■ Work to be completed
With no additions or omissions, print the listing that follows.
====================
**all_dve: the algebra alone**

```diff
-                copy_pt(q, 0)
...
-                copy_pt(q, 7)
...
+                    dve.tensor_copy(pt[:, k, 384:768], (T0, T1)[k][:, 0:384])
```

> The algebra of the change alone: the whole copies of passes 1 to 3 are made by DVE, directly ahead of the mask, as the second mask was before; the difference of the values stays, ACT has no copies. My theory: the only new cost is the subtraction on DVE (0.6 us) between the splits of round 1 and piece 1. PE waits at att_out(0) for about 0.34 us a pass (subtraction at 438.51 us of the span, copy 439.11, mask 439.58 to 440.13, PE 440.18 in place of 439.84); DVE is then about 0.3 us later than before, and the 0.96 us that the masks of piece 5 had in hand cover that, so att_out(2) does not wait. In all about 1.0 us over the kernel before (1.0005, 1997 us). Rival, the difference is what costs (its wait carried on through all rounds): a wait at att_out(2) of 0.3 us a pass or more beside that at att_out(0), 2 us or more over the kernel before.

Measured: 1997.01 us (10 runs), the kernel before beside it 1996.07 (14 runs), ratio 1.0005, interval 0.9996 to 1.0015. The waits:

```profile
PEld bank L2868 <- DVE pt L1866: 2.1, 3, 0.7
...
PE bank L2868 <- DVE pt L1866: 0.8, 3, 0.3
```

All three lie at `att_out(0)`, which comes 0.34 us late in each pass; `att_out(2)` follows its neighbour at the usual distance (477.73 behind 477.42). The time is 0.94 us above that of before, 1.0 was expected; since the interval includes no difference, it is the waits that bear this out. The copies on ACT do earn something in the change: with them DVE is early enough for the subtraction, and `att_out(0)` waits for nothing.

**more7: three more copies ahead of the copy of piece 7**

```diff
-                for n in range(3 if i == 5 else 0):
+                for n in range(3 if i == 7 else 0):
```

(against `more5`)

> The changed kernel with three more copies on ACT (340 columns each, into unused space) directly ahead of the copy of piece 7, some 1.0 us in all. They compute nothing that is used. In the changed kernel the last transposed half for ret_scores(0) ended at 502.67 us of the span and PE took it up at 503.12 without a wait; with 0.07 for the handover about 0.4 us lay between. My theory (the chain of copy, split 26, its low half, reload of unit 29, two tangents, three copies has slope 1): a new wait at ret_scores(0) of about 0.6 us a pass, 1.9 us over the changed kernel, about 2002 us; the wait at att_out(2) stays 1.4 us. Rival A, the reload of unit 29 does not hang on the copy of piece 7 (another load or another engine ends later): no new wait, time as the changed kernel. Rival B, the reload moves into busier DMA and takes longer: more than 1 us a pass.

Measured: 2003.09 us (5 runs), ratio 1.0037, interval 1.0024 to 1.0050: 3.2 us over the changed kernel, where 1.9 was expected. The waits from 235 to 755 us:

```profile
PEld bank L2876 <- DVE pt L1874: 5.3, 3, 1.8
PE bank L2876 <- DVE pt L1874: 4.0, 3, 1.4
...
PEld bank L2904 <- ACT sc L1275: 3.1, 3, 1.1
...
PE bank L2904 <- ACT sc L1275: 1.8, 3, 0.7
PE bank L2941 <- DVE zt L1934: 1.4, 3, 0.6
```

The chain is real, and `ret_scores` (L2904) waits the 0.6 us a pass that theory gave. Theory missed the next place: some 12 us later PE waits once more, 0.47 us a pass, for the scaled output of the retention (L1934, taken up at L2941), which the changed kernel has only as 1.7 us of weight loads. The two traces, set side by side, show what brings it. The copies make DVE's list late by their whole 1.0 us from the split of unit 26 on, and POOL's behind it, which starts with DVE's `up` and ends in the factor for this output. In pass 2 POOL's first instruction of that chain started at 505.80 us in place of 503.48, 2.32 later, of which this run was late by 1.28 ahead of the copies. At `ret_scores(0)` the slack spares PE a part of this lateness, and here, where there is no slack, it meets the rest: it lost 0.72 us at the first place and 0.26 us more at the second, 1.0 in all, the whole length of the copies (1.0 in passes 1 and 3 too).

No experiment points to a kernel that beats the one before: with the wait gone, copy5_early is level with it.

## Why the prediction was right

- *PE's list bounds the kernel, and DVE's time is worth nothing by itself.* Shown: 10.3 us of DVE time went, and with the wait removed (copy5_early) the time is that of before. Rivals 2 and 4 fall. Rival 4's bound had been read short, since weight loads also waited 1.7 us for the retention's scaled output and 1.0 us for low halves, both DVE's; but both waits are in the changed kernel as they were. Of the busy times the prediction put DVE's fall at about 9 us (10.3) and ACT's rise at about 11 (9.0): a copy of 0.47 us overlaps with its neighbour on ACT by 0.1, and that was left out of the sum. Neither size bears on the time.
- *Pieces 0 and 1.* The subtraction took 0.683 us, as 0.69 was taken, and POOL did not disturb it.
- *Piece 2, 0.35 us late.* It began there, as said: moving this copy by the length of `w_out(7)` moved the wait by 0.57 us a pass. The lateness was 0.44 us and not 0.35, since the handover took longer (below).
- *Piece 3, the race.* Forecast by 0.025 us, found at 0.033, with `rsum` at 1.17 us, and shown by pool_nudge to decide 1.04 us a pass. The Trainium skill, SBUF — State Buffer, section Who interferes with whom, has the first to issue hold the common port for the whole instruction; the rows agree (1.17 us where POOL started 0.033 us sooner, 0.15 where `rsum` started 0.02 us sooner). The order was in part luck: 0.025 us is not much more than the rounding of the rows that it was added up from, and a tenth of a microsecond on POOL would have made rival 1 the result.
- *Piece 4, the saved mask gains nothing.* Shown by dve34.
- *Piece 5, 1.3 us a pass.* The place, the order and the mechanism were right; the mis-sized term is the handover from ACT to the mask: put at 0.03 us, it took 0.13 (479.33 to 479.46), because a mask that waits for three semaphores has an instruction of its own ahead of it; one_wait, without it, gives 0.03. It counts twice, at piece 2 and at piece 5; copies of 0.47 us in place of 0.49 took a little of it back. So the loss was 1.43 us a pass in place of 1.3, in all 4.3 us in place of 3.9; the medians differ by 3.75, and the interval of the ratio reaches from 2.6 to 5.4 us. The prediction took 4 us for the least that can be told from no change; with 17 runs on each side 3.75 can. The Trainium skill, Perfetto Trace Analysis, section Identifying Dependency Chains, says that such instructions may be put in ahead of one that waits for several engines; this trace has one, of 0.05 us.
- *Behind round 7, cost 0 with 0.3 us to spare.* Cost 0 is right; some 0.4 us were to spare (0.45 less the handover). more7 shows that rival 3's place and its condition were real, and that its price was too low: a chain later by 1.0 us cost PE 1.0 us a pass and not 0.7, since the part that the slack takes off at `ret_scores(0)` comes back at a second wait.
====================
■ Result
**all_dve: the algebra alone**

```diff
-                copy_pt(q, 0)
...
-                copy_pt(q, 7)
...
+                    dve.tensor_copy(pt[:, k, 384:768], (T0, T1)[k][:, 0:384])
```

> The algebra of the change alone: the whole copies of passes 1 to 3 are made by DVE, directly ahead of the mask, as the second mask was before; the difference of the values stays, ACT has no copies. My theory: the only new cost is the subtraction on DVE (0.6 us) between the splits of round 1 and piece 1. PE waits at att_out(0) for about 0.34 us a pass (subtraction at 438.51 us of the span, copy 439.11, mask 439.58 to 440.13, PE 440.18 in place of 439.84); DVE is then about 0.3 us later than before, and the 0.96 us that the masks of piece 5 had in hand cover that, so att_out(2) does not wait. In all about 1.0 us over the kernel before (1.0005, 1997 us). Rival, the difference is what costs (its wait carried on through all rounds): a wait at att_out(2) of 0.3 us a pass or more beside that at att_out(0), 2 us or more over the kernel before.

Measured: 1997.01 us (10 runs), the kernel before beside it 1996.07 (14 runs), ratio 1.0005, interval 0.9996 to 1.0015. The waits:

```profile
PEld bank L2868 <- DVE pt L1866: 2.1, 3, 0.7
...
PE bank L2868 <- DVE pt L1866: 0.8, 3, 0.3
```

All three lie at `att_out(0)`, which comes 0.34 us late in each pass; `att_out(2)` follows its neighbour at the usual distance (477.73 behind 477.42). The time is 0.94 us above that of before, 1.0 was expected; since the interval includes no difference, it is the waits that bear this out. The copies on ACT do earn something in the change: with them DVE is early enough for the subtraction, and `att_out(0)` waits for nothing.

**more7: three more copies ahead of the copy of piece 7**

```diff
-                for n in range(3 if i == 5 else 0):
+                for n in range(3 if i == 7 else 0):
```

(against `more5`)

> The changed kernel with three more copies on ACT (340 columns each, into unused space) directly ahead of the copy of piece 7, some 1.0 us in all. They compute nothing that is used. In the changed kernel the last transposed half for ret_scores(0) ended at 502.67 us of the span and PE took it up at 503.12 without a wait; with 0.07 for the handover about 0.4 us lay between. My theory (the chain of copy, split 26, its low half, reload of unit 29, two tangents, three copies has slope 1): a new wait at ret_scores(0) of about 0.6 us a pass, 1.9 us over the changed kernel, about 2002 us; the wait at att_out(2) stays 1.4 us. Rival A, the reload of unit 29 does not hang on the copy of piece 7 (another load or another engine ends later): no new wait, time as the changed kernel. Rival B, the reload moves into busier DMA and takes longer: more than 1 us a pass.

Measured: 2003.09 us (5 runs), ratio 1.0037, interval 1.0024 to 1.0050: 3.2 us over the changed kernel, where 1.9 was expected. The waits from 235 to 755 us:

```profile
PEld bank L2876 <- DVE pt L1874: 5.3, 3, 1.8
PE bank L2876 <- DVE pt L1874: 4.0, 3, 1.4
...
PEld bank L2904 <- ACT sc L1275: 3.1, 3, 1.1
...
PE bank L2904 <- ACT sc L1275: 1.8, 3, 0.7
PE bank L2941 <- DVE zt L1934: 1.4, 3, 0.6
```

The chain is real, and `ret_scores` (L2904) waits the 0.6 us a pass that theory gave. Theory missed the next place: some 12 us later PE waits once more, 0.47 us a pass, for the scaled output of the retention (L1934, taken up at L2941), which the changed kernel has only as 1.7 us of weight loads. The two traces, set side by side, show what brings it. The copies make DVE's list late by their whole 1.0 us from the split of unit 26 on, and POOL's behind it, which starts with DVE's `up` and ends in the factor for this output. In pass 2 POOL's first instruction of that chain started at 505.80 us in place of 503.48, 2.32 later, of which this run was late by 1.28 ahead of the copies. At `ret_scores(0)` the slack spares PE a part of this lateness, and here, where there is no slack, it meets the rest: it lost 0.72 us at the first place and 0.26 us more at the second, 1.0 in all, the whole length of the copies (1.0 in passes 1 and 3 too).

No experiment points to a kernel that beats the one before: with the wait gone, copy5_early is level with it.

## Why the prediction was right

- *PE's list bounds the kernel, and DVE's time is worth nothing by itself.* Shown: 10.3 us of DVE time went, and with the wait removed (copy5_early) the time is that of before. Rivals 2 and 4 fall. Rival 4's bound had been read short, since weight loads also waited 1.7 us for the retention's scaled output and 1.0 us for low halves, both DVE's; but both waits are in the changed kernel as they were. Of the busy times the prediction put DVE's fall at about 9 us (10.3) and ACT's rise at about 11 (9.0): a copy of 0.47 us overlaps with its neighbour on ACT by 0.1, and that was left out of the sum. Neither size bears on the time.
- *Pieces 0 and 1.* The subtraction took 0.683 us, as 0.69 was taken, and POOL did not disturb it.
- *Piece 2, 0.35 us late.* It began there, as said: moving this copy by the length of `w_out(7)` moved the wait by 0.57 us a pass. The lateness was 0.44 us and not 0.35, since the handover took longer (below).
- *Piece 3, the race.* Forecast by 0.025 us, found at 0.033, with `rsum` at 1.17 us, and shown by pool_nudge to decide 1.04 us a pass. The Trainium skill, SBUF — State Buffer, section Who interferes with whom, has the first to issue hold the common port for the whole instruction; the rows agree (1.17 us where POOL started 0.033 us sooner, 0.15 where `rsum` started 0.02 us sooner). The order was in part luck: 0.025 us is not much more than the rounding of the rows that it was added up from, and a tenth of a microsecond on POOL would have made rival 1 the result.
- *Piece 4, the saved mask gains nothing.* Shown by dve34.
- *Piece 5, 1.3 us a pass.* The place, the order and the mechanism were right; the mis-sized term is the handover from ACT to the mask: put at 0.03 us, it took 0.13 (479.33 to 479.46), because a mask that waits for three semaphores has an instruction of its own ahead of it; one_wait, without it, gives 0.03. It counts twice, at piece 2 and at piece 5; copies of 0.47 us in place of 0.49 took a little of it back. So the loss was 1.43 us a pass in place of 1.3, in all 4.3 us in place of 3.9; the medians differ by 3.75, and the interval of the ratio reaches from 2.6 to 5.4 us. The prediction took 4 us for the least that can be told from no change; with 17 runs on each side 3.75 can. The Trainium skill, Perfetto Trace Analysis, section Identifying Dependency Chains, says that such instructions may be put in ahead of one that waits for several engines; this trace has one, of 0.05 us.
- *Behind round 7, cost 0 with 0.3 us to spare.* Cost 0 is right; some 0.4 us were to spare (0.45 less the handover). more7 shows that rival 3's place and its condition were real, and that its price was too low: a chain later by 1.0 us cost PE 1.0 us a pass and not 0.7, since the part that the slack takes off at `ret_scores(0)` comes back at a second wait.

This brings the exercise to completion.